Task to carry out –
Please state how many lines of the records hold the string "rounded", giving nothing but the number.

[Data section — start]

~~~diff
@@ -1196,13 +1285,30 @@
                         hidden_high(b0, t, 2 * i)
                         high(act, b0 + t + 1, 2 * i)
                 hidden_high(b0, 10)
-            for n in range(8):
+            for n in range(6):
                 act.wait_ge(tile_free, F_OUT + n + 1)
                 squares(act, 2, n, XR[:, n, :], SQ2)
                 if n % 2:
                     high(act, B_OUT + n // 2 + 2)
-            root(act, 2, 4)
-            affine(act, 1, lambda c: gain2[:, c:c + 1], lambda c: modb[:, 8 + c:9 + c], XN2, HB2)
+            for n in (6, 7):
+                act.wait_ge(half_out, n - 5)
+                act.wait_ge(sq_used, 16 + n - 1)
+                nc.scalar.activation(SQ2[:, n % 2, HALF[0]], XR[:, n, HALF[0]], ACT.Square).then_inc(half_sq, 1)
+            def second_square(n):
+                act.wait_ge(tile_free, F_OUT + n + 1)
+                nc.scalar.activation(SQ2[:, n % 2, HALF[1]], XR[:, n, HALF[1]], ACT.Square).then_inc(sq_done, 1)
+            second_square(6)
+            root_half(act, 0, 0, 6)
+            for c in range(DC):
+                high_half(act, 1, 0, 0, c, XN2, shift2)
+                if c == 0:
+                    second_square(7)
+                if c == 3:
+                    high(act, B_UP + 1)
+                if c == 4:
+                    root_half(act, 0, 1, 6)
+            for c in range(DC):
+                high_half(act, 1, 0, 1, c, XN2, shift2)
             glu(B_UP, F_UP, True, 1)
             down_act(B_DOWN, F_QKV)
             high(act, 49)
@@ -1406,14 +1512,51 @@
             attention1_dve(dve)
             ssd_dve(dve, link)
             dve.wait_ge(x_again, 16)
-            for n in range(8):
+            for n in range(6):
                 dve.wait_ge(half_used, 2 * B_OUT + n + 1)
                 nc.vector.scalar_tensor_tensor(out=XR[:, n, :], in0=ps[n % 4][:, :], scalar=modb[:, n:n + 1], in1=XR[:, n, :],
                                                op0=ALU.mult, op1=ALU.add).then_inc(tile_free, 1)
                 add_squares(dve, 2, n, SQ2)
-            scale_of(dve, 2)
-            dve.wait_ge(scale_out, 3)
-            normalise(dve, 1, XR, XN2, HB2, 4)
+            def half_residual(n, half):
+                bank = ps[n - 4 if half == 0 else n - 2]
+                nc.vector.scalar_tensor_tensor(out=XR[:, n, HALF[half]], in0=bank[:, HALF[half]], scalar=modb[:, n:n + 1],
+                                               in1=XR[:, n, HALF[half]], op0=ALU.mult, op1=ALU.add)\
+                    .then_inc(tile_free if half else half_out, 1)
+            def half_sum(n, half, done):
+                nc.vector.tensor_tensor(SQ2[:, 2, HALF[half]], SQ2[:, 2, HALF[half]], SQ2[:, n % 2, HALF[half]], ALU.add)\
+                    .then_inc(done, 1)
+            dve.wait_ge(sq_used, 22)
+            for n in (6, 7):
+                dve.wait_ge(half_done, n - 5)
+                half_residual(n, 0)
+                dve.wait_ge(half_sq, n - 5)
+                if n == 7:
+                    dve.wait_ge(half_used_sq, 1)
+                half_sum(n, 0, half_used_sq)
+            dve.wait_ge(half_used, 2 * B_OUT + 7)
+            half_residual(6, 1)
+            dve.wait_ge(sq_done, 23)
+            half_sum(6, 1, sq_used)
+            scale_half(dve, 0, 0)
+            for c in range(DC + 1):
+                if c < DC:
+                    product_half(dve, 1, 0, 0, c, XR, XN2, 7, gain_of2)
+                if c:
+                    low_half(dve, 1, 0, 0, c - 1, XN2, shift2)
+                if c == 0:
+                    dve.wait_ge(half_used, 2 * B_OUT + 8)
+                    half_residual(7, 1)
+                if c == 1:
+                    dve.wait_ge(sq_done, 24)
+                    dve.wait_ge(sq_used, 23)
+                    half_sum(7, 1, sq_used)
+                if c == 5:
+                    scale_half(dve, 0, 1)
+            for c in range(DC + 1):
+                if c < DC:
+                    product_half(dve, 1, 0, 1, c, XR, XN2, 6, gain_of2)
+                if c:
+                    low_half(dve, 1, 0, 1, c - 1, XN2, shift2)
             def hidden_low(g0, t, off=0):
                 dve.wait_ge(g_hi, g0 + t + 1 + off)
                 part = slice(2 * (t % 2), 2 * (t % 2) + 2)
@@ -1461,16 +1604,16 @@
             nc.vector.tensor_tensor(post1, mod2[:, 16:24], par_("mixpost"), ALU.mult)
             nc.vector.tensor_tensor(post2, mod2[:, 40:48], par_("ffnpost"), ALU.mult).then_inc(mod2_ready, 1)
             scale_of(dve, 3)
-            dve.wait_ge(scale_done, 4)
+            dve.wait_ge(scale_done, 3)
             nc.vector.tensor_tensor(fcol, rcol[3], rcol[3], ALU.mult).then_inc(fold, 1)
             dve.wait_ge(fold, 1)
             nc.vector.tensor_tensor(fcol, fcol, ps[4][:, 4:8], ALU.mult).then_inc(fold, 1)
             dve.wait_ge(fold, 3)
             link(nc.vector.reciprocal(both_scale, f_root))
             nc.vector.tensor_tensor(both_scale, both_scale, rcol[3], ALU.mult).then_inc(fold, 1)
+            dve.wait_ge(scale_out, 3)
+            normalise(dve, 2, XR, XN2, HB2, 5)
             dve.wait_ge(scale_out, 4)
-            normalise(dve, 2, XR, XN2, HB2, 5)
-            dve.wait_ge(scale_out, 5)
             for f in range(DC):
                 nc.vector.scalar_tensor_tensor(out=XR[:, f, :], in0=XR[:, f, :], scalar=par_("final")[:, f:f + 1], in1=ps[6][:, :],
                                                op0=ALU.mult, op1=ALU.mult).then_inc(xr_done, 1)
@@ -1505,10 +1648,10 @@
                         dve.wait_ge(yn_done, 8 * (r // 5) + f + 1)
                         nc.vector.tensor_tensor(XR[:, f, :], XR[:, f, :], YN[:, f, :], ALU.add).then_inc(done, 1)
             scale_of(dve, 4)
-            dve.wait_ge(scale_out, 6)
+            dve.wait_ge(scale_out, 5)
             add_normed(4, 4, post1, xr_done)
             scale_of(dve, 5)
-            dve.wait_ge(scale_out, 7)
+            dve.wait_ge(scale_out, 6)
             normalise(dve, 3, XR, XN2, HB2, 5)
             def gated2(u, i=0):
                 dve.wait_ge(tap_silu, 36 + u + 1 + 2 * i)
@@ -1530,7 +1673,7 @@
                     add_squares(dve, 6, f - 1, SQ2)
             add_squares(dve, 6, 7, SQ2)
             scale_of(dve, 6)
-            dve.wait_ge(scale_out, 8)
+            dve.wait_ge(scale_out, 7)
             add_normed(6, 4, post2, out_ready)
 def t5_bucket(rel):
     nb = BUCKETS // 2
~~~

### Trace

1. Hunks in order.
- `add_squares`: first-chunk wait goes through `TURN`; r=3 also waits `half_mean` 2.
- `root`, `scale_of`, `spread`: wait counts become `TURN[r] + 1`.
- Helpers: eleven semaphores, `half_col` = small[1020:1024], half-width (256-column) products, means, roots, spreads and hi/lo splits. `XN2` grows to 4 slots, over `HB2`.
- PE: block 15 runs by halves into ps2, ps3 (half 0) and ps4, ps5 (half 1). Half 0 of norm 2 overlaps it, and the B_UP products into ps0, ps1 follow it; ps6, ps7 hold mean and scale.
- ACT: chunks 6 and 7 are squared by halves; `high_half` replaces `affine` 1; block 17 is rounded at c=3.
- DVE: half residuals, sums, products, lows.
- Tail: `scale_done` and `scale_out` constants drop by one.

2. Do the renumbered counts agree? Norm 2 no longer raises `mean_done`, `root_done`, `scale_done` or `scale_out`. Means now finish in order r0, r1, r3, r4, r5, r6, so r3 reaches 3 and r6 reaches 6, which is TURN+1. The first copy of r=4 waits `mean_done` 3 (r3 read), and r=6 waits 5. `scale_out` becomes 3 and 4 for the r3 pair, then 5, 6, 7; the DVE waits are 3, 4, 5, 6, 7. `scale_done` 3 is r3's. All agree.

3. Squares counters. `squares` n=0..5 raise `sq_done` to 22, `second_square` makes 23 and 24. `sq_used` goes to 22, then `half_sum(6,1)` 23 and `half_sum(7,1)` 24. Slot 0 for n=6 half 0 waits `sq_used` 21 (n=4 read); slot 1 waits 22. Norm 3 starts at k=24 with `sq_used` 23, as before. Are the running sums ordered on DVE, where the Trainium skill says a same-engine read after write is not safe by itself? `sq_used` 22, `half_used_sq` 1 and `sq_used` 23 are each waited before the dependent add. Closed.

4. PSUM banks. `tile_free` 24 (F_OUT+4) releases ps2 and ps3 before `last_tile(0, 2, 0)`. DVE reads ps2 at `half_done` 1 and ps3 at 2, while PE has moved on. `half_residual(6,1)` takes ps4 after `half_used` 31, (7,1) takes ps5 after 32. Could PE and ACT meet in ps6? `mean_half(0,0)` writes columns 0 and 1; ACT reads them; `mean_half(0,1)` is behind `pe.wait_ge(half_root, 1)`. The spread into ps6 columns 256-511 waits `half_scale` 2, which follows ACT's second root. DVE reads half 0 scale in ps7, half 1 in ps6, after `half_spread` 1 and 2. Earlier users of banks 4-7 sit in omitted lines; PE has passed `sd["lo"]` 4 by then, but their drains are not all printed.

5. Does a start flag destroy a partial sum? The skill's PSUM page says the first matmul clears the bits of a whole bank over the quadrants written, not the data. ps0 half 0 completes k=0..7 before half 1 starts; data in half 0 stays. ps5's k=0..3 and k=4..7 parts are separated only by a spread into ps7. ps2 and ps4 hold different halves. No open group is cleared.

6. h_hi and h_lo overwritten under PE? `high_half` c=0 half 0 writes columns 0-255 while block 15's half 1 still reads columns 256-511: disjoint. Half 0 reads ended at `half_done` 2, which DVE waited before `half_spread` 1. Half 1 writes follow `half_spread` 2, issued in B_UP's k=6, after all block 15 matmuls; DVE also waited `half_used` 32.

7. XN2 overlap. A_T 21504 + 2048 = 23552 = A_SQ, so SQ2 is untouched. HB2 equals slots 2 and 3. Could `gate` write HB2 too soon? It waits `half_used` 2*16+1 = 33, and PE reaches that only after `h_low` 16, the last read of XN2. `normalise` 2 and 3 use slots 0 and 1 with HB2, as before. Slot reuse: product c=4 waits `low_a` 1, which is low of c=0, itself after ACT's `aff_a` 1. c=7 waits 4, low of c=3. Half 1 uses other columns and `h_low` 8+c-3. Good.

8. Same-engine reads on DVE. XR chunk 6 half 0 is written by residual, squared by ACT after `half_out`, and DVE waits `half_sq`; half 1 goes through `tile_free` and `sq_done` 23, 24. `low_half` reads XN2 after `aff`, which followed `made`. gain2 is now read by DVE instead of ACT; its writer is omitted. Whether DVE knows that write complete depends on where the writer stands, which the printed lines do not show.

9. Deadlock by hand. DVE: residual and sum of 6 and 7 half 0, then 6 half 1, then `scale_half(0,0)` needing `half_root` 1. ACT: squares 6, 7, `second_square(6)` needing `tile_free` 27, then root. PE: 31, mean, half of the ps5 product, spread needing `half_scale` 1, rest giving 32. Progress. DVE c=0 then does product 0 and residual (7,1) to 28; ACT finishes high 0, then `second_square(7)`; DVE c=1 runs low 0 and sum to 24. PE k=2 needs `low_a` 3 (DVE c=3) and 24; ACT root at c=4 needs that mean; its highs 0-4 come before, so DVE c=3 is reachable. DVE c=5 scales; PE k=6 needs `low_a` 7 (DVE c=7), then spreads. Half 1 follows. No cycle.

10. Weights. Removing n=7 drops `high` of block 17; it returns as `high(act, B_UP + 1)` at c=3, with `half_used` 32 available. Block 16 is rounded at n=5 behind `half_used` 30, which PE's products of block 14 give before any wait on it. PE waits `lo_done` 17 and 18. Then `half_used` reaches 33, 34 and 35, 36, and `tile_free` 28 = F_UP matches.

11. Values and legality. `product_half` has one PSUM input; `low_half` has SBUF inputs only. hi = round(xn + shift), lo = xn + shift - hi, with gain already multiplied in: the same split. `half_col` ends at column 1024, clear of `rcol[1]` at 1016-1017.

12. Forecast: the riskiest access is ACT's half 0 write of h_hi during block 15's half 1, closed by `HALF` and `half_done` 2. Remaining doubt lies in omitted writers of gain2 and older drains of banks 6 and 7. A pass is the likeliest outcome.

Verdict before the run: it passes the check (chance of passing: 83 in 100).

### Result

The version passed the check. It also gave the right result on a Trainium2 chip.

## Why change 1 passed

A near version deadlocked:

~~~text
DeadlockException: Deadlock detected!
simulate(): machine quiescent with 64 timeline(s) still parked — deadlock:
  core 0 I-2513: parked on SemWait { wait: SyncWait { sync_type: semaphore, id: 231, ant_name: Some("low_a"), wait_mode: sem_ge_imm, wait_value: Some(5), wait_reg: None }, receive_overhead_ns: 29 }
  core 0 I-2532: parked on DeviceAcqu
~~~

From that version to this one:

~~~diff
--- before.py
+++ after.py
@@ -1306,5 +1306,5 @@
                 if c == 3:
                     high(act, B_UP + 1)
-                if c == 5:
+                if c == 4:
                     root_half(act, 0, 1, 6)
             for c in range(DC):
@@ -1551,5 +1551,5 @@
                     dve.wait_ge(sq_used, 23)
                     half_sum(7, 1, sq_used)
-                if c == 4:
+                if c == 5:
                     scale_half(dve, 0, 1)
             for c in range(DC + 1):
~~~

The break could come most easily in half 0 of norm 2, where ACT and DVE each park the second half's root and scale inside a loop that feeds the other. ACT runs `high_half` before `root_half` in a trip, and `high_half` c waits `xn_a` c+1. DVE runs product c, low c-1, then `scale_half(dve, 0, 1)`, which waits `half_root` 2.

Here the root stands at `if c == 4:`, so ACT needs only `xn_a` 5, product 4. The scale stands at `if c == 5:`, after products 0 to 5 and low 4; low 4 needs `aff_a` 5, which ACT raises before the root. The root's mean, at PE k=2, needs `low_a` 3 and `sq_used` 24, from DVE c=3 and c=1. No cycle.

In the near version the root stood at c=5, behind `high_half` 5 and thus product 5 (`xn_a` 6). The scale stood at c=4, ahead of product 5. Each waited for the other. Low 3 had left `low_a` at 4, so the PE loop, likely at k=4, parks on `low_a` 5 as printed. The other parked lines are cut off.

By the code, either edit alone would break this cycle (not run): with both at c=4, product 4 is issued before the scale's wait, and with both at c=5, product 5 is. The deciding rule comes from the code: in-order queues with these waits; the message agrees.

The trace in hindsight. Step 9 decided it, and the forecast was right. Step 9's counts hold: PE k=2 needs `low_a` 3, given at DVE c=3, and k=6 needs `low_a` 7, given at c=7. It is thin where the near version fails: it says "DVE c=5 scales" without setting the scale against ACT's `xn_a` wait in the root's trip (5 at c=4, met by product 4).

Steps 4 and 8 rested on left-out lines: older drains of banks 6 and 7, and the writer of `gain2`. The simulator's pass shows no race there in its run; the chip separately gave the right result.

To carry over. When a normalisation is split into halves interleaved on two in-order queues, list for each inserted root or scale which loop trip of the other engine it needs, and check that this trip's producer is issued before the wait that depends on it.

[Data section — finish]

Written response –
2